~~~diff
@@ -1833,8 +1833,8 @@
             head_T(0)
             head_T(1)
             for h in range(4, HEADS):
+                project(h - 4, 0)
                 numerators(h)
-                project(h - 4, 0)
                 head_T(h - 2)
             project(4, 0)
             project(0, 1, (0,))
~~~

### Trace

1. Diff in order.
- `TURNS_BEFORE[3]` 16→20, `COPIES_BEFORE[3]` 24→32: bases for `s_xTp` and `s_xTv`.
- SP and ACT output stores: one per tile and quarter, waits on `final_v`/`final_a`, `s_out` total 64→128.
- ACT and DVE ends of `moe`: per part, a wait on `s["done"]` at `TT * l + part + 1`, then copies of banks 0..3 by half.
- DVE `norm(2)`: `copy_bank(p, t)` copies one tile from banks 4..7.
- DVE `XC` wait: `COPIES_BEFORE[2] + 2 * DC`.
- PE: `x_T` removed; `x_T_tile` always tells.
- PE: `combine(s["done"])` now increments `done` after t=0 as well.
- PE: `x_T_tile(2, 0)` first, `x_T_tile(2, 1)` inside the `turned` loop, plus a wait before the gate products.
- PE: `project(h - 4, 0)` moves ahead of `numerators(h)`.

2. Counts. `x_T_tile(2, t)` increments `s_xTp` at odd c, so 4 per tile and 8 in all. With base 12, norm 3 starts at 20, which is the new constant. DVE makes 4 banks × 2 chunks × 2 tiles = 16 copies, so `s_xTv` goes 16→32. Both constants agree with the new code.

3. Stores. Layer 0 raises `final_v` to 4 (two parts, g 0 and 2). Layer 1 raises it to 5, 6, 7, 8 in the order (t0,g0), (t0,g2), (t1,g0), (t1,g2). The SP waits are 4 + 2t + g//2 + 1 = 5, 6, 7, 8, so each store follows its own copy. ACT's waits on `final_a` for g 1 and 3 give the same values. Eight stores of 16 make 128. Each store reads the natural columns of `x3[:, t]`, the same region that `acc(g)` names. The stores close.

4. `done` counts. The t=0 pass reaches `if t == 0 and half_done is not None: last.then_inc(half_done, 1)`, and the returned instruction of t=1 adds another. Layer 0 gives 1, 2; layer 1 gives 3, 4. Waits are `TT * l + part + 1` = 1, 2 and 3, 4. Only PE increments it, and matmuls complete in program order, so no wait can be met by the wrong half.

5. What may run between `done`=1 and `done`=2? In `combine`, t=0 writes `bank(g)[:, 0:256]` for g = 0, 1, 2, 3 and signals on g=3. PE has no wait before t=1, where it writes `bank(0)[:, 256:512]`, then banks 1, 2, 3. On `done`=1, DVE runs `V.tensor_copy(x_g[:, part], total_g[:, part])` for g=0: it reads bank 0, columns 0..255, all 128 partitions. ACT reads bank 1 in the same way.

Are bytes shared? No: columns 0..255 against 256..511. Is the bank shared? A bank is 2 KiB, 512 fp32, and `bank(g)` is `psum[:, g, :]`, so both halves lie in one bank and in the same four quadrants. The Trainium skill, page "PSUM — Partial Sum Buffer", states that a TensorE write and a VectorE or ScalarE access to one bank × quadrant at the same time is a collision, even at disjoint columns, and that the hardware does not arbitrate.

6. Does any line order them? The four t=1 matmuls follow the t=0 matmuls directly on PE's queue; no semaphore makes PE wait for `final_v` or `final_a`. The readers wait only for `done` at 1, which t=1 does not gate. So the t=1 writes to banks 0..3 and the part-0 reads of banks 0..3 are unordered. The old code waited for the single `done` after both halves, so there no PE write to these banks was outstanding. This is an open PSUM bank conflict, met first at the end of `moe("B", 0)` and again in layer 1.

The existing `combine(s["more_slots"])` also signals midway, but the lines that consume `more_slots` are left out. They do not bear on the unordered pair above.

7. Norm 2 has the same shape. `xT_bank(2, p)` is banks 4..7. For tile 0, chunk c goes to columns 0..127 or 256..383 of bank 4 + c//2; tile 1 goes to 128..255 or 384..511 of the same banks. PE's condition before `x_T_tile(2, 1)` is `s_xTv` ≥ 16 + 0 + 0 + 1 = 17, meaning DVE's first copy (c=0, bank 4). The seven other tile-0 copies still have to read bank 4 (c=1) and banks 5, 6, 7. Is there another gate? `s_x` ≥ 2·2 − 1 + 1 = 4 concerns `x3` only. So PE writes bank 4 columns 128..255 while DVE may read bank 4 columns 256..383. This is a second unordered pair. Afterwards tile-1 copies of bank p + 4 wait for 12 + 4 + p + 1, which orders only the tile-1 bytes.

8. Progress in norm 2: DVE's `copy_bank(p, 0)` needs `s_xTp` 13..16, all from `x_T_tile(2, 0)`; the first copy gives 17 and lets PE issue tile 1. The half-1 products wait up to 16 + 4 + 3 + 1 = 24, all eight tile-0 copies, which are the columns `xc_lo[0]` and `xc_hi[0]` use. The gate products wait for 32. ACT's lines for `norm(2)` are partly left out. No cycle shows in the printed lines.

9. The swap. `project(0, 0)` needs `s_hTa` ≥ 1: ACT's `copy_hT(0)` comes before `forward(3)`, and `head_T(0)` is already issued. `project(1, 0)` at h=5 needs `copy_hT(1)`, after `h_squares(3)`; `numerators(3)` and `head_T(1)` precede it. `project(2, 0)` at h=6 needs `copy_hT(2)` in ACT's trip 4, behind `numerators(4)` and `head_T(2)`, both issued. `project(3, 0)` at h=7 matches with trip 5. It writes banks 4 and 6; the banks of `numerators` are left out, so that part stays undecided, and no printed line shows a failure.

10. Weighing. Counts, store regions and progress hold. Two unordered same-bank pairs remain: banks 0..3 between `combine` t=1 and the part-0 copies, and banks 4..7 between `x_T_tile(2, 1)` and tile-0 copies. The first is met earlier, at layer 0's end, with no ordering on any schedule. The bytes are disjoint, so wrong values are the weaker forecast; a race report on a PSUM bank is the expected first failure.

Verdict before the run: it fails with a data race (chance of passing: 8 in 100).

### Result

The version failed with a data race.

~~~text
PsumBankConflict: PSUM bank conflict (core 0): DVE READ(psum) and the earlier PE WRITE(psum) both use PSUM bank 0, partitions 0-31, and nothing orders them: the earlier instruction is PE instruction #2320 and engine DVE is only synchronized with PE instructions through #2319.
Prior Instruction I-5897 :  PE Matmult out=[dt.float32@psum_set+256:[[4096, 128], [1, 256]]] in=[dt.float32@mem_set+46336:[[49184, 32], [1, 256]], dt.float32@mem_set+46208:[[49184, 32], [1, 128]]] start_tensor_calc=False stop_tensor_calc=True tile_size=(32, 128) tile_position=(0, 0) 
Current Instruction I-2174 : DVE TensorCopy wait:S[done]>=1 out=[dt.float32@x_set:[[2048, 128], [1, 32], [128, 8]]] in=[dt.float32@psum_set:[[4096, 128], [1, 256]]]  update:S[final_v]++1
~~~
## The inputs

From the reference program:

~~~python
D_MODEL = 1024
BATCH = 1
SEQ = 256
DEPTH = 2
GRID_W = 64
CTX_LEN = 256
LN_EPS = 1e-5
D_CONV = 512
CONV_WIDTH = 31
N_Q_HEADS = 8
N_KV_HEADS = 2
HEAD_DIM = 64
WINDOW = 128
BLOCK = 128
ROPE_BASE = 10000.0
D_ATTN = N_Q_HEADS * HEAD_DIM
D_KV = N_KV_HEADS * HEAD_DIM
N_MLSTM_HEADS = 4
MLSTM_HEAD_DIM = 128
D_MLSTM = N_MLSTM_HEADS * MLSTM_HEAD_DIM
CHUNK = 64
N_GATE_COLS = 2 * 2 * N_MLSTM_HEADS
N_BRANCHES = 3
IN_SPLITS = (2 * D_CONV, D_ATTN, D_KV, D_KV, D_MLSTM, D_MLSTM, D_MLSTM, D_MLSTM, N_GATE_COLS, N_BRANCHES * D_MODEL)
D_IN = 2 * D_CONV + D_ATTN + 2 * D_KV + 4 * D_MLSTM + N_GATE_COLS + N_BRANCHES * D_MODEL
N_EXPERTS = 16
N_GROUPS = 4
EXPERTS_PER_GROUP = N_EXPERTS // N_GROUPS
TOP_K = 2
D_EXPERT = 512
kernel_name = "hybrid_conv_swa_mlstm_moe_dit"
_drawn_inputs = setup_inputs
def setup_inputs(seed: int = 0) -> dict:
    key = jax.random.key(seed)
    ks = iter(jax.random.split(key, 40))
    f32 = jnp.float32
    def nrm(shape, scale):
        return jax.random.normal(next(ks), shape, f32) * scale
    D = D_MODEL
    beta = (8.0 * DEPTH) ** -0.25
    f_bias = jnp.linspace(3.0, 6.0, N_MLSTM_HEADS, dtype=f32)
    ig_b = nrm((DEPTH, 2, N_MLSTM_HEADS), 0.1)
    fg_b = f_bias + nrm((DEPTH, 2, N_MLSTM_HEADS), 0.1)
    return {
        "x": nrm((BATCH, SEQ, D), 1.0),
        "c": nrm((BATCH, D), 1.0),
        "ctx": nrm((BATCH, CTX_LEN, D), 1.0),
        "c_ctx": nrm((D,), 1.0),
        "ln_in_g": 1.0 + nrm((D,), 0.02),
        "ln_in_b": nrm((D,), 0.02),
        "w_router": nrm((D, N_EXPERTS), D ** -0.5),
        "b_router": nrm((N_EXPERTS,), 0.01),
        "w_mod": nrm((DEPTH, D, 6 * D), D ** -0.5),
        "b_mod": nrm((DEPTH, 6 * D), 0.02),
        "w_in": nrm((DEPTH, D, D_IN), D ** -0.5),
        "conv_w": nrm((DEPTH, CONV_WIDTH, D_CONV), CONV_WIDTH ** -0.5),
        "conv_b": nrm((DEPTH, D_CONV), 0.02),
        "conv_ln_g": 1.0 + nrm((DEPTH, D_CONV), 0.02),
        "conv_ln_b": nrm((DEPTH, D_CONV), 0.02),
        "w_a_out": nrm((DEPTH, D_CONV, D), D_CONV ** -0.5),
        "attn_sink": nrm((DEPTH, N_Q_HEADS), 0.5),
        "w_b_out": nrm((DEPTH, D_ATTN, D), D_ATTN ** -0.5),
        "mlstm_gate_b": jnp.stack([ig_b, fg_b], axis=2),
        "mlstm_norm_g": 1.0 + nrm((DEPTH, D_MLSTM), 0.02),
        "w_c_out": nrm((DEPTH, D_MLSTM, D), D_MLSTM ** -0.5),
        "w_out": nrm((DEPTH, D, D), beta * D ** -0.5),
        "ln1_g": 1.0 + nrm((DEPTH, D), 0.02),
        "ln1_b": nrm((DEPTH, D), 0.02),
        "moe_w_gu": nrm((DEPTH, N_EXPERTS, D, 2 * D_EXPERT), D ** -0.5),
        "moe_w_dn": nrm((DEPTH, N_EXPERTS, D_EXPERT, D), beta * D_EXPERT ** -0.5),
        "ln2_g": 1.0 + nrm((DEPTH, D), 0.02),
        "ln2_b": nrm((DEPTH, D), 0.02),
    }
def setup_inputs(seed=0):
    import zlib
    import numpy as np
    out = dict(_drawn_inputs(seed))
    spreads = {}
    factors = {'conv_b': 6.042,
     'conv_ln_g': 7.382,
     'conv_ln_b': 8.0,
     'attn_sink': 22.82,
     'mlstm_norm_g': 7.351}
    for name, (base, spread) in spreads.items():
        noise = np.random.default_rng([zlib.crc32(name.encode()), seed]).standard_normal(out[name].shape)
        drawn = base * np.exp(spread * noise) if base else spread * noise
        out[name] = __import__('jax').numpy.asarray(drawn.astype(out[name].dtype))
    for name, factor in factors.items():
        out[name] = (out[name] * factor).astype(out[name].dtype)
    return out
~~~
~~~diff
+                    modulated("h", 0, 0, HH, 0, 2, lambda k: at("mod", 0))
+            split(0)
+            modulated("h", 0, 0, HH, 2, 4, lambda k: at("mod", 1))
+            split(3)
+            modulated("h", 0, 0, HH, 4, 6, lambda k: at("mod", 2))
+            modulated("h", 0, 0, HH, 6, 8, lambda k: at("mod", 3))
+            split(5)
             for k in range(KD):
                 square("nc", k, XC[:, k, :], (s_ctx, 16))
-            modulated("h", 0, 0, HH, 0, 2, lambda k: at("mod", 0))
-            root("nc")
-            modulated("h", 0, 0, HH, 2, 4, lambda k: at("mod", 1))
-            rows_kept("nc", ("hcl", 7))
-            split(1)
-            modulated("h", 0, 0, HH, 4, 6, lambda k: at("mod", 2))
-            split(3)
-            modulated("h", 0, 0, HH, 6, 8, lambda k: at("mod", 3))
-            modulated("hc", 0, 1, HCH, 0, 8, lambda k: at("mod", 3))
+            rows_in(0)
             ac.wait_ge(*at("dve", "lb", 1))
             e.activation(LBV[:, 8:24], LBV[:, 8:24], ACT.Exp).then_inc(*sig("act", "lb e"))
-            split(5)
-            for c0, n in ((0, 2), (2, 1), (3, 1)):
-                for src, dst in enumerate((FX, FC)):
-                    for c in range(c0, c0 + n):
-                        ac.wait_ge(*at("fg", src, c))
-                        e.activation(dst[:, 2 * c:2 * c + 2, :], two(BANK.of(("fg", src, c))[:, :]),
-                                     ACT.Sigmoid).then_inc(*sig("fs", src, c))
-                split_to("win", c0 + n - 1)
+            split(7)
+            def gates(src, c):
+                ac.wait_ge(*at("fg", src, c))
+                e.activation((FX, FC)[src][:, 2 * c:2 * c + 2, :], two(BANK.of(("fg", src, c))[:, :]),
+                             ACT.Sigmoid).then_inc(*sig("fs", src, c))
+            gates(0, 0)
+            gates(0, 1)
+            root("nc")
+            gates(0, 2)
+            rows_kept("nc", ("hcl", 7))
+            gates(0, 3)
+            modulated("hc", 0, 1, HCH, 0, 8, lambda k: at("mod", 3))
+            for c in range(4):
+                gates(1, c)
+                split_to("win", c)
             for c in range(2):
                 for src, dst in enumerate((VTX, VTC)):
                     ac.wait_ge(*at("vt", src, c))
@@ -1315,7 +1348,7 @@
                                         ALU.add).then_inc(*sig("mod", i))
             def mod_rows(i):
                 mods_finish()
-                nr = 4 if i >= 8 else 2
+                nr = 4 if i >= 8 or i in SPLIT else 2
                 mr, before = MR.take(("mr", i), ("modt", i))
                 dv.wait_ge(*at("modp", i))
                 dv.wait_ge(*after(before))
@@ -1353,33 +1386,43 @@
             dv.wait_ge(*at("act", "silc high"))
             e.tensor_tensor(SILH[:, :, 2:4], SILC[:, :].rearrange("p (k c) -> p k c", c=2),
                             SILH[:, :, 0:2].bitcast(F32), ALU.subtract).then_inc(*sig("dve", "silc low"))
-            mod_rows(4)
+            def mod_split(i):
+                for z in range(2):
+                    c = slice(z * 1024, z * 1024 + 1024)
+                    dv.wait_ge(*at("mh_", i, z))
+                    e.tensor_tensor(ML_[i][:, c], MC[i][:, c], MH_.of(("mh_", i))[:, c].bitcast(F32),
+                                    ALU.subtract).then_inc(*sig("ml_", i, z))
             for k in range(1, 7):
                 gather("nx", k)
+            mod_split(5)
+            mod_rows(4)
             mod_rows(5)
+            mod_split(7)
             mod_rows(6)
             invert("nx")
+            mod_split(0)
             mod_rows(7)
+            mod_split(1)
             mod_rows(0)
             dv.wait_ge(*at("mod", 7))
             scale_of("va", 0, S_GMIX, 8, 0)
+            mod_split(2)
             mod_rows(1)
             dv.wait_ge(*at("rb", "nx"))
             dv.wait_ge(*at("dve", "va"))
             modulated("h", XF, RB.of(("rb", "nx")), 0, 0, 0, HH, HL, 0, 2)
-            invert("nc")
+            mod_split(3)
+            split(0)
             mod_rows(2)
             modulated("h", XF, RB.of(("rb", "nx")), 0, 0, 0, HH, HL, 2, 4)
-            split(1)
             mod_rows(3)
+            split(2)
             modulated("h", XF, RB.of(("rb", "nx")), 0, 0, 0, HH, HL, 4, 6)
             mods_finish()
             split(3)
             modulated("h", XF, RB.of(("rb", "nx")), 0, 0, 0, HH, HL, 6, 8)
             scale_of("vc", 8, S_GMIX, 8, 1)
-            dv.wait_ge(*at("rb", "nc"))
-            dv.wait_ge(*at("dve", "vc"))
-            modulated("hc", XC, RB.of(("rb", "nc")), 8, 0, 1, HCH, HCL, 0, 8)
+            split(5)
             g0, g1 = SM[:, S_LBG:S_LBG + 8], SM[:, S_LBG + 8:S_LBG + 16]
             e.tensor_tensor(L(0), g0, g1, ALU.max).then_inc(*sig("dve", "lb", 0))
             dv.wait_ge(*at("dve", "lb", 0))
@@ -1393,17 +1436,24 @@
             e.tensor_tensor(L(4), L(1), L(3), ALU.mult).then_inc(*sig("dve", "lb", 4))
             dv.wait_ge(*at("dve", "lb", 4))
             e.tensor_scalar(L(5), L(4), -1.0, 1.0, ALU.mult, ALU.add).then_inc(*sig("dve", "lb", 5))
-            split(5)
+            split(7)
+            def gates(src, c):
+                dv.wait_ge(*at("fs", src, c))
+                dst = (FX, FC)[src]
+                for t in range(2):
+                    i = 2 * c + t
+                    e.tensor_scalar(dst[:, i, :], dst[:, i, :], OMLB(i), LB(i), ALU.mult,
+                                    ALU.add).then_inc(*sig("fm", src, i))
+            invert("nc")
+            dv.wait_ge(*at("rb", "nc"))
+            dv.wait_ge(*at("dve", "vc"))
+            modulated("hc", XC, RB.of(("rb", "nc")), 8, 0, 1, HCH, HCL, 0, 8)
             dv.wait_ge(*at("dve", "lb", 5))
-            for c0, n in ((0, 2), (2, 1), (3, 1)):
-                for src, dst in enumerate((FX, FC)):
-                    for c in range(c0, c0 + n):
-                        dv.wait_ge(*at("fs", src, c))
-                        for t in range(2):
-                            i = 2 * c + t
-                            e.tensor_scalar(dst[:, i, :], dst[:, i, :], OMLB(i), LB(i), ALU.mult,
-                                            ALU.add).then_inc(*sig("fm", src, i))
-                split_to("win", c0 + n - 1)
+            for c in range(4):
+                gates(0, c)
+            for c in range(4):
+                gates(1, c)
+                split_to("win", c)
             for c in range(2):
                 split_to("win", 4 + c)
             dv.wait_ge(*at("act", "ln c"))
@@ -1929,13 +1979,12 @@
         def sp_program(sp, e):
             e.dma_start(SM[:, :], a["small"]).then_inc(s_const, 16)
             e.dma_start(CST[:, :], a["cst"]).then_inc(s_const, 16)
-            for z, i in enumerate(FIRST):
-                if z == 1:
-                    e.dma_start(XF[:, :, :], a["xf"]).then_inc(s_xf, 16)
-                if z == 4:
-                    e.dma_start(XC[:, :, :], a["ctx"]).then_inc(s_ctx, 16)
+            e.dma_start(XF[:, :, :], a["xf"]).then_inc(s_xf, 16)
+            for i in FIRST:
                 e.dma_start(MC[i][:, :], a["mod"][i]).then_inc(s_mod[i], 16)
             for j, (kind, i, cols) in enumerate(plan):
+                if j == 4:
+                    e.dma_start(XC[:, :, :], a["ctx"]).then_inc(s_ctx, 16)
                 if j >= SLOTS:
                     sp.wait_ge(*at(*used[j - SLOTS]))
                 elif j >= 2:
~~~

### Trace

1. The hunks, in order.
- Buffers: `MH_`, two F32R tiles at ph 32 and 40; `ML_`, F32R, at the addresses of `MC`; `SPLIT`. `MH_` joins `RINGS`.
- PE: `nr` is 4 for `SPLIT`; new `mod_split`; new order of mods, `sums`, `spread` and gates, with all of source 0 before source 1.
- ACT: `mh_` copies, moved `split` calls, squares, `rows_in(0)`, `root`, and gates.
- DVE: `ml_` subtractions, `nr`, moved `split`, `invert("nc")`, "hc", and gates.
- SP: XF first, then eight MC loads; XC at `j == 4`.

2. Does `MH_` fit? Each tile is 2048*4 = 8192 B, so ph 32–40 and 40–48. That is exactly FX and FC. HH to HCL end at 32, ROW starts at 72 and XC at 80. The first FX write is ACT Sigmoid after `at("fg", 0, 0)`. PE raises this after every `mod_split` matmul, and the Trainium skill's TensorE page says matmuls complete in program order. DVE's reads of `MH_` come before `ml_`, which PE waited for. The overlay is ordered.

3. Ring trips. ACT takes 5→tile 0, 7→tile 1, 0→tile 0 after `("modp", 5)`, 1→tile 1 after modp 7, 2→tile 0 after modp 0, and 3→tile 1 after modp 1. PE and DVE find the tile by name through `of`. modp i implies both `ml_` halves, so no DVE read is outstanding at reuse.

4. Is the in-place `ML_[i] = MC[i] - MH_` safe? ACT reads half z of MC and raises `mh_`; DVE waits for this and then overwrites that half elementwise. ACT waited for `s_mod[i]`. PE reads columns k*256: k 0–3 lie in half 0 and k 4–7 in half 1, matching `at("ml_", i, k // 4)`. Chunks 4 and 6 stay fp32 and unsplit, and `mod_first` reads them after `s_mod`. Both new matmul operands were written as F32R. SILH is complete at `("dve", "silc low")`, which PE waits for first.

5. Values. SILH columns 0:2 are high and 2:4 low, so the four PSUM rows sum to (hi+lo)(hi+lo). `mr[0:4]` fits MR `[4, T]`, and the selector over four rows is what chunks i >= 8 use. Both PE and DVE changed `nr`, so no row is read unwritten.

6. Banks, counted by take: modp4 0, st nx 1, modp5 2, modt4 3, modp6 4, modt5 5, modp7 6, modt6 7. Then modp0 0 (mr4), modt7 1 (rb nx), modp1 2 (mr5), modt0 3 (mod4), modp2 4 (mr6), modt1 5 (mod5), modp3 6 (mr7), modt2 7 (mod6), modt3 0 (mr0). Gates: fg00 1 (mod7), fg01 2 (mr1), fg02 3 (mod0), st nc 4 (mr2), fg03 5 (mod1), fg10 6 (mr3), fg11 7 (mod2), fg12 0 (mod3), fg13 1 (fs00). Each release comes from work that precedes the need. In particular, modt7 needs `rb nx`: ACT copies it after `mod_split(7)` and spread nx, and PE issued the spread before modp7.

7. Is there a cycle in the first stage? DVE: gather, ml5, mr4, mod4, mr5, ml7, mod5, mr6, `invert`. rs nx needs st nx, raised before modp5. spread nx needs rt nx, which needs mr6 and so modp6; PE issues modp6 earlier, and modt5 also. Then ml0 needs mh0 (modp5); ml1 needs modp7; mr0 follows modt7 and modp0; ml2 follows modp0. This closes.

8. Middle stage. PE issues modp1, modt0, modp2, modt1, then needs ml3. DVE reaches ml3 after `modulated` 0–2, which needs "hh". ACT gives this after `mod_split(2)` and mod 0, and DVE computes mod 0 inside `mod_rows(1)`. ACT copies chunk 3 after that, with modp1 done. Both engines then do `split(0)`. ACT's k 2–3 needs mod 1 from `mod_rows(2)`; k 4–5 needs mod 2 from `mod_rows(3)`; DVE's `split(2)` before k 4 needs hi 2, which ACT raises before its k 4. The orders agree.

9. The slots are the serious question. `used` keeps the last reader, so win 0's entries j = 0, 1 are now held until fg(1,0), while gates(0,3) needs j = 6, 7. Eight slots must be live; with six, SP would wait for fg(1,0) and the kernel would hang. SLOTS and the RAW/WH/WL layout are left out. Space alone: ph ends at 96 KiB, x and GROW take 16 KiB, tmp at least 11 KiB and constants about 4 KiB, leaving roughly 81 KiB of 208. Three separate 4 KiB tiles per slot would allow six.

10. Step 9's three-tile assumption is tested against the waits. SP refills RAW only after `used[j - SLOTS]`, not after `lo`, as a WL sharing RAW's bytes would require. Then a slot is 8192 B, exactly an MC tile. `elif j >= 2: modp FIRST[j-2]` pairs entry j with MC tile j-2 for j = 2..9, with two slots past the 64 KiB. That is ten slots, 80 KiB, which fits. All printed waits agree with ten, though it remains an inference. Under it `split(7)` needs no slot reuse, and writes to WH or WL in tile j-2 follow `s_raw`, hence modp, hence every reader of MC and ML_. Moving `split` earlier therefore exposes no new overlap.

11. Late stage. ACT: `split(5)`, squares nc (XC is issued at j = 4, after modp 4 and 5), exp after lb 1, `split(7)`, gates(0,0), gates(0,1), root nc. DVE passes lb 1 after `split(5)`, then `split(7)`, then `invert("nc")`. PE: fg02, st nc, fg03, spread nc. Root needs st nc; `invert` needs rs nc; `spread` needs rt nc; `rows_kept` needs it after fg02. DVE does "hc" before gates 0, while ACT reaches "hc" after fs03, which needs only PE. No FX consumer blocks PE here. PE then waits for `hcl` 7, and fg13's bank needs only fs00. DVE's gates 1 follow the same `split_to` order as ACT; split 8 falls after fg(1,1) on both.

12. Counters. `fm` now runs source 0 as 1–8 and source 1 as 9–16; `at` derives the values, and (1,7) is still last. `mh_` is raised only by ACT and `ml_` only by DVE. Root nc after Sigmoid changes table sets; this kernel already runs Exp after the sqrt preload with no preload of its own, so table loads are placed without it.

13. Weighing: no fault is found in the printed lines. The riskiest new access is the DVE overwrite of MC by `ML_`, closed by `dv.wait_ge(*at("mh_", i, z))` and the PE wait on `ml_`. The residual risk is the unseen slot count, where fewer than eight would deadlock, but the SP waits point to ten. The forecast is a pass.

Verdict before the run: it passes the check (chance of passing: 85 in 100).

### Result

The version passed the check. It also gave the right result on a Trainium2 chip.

▸ Problem:
Restate the tail of the listing word for word, beginning at the line containing "Verdict before the run: it passes".

▸ Answer:
Verdict before the run: it passes the check (chance of passing: 85 in 100).

### Result

The version passed the check. It also gave the right result on a Trainium2 chip.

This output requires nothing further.